▸ **What is expected**
Your answer must consist solely of the lines from the start of the entries below through the line with "is 21..30 and", unchanged.
***** Data records *****
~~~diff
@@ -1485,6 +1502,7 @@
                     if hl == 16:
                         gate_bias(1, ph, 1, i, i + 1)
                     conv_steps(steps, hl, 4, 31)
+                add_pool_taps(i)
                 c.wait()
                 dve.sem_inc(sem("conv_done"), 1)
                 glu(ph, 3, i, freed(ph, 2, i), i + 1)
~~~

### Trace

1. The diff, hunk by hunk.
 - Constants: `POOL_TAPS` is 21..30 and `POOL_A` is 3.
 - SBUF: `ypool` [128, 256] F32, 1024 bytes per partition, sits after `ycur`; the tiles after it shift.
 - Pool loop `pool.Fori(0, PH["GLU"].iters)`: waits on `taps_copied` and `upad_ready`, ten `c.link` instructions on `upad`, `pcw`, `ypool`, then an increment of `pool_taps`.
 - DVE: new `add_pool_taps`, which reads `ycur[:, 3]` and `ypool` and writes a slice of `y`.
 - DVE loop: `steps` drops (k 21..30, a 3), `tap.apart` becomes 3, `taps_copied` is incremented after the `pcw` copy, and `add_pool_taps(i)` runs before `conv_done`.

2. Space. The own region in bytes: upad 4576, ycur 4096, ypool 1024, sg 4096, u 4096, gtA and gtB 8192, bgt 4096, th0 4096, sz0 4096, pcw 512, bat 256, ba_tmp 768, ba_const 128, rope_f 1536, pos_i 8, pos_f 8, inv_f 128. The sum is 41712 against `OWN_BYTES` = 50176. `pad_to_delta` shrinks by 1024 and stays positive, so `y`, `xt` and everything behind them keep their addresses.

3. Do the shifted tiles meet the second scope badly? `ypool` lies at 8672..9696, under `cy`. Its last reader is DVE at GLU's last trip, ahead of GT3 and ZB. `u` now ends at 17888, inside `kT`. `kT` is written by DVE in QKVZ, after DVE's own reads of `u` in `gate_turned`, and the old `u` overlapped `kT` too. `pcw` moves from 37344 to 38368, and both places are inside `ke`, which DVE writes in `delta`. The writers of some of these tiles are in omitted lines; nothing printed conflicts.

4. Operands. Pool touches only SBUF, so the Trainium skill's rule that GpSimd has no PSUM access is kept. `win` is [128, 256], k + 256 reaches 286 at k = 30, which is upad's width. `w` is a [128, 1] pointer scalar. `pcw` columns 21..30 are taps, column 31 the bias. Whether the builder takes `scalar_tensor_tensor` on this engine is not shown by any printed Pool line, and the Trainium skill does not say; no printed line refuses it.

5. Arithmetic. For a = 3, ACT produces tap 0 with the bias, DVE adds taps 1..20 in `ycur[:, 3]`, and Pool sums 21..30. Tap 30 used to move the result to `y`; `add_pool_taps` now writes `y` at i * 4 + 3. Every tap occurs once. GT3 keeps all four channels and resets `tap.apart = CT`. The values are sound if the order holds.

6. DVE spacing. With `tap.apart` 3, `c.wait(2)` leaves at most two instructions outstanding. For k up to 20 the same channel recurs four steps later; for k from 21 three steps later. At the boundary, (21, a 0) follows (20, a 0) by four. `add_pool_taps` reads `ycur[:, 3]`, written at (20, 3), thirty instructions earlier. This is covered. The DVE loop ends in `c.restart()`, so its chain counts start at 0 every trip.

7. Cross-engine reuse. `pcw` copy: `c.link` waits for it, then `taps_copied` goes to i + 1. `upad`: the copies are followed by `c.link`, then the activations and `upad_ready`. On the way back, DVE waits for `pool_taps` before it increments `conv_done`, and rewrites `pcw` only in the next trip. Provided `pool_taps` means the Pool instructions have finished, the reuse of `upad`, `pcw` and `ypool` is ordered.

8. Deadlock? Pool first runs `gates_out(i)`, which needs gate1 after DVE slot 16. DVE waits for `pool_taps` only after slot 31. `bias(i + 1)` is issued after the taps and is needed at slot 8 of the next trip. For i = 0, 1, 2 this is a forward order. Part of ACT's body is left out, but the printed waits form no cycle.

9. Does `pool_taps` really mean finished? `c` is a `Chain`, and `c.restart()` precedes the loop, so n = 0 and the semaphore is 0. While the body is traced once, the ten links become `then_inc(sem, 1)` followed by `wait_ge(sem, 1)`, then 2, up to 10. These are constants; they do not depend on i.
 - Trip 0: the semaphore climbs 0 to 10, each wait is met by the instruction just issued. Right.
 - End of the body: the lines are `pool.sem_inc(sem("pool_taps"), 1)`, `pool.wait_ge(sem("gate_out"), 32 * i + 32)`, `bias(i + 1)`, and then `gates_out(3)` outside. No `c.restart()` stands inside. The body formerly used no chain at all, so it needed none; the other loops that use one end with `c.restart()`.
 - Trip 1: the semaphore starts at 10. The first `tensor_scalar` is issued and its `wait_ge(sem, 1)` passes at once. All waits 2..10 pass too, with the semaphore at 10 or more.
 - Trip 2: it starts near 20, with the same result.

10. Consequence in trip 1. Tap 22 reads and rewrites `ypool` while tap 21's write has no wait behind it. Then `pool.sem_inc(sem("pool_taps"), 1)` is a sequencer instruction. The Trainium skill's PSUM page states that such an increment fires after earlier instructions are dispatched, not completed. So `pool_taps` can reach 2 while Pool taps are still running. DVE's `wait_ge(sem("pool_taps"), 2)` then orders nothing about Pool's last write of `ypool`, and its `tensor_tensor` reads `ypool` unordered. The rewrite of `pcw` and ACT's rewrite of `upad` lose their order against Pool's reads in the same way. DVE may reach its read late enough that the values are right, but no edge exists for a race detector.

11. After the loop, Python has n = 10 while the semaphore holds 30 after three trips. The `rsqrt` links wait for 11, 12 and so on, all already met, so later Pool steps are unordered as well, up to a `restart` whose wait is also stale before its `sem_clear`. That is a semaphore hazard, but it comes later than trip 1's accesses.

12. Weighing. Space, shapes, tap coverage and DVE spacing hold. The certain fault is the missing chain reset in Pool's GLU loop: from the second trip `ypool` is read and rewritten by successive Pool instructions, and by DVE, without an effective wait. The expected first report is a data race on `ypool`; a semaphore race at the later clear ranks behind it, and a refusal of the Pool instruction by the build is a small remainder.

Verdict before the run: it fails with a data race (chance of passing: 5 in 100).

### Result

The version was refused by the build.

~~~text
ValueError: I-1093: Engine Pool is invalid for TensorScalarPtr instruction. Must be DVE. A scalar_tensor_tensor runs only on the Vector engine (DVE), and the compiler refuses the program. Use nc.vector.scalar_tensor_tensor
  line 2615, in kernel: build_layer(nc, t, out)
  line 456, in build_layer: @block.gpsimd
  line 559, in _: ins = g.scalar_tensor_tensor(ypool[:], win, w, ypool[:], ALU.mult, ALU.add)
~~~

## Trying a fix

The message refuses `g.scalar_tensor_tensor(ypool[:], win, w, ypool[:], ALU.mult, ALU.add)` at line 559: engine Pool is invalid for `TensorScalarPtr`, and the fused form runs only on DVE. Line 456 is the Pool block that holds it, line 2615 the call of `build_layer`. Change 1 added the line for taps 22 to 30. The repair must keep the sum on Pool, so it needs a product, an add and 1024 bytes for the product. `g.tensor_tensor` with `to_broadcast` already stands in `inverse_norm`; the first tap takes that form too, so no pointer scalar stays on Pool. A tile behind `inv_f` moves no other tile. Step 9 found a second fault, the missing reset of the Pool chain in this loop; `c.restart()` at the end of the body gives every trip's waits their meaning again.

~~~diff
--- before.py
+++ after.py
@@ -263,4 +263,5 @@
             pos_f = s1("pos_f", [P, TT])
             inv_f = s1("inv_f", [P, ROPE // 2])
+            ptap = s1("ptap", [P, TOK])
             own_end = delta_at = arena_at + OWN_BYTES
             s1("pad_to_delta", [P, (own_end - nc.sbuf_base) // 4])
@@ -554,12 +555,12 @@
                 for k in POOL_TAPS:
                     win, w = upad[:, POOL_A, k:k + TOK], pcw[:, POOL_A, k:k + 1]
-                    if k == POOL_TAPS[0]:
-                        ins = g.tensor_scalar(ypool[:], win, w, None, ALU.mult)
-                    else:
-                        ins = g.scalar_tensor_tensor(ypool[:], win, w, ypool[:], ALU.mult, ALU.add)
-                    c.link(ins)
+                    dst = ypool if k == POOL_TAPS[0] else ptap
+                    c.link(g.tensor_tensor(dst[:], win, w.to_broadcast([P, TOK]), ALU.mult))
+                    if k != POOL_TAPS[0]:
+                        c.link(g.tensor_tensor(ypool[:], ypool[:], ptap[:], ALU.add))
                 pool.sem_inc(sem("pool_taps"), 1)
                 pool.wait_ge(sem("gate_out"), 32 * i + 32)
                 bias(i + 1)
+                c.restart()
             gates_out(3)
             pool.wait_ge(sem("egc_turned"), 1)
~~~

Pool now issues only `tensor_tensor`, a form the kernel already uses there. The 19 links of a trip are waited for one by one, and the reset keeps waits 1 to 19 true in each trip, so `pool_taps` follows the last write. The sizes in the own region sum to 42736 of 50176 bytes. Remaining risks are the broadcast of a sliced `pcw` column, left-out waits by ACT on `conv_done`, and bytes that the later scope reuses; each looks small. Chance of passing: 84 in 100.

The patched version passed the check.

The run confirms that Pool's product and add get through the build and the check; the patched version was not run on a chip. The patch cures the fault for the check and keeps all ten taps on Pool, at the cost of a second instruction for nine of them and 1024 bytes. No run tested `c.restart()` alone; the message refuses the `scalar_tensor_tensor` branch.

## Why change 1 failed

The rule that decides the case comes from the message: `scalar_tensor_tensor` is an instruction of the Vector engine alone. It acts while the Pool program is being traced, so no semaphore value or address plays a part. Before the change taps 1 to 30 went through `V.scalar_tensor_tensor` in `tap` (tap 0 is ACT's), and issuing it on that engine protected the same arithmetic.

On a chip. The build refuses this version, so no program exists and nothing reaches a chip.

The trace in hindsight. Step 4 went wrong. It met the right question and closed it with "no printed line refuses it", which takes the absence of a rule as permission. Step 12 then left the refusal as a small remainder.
*****
▸ **Solution to this problem**
~~~diff
@@ -1485,6 +1502,7 @@
                     if hl == 16:
                         gate_bias(1, ph, 1, i, i + 1)
                     conv_steps(steps, hl, 4, 31)
+                add_pool_taps(i)
                 c.wait()
                 dve.sem_inc(sem("conv_done"), 1)
                 glu(ph, 3, i, freed(ph, 2, i), i + 1)
~~~

### Trace

1. The diff, hunk by hunk.
 - Constants: `POOL_TAPS` is 21..30 and `POOL_A` is 3.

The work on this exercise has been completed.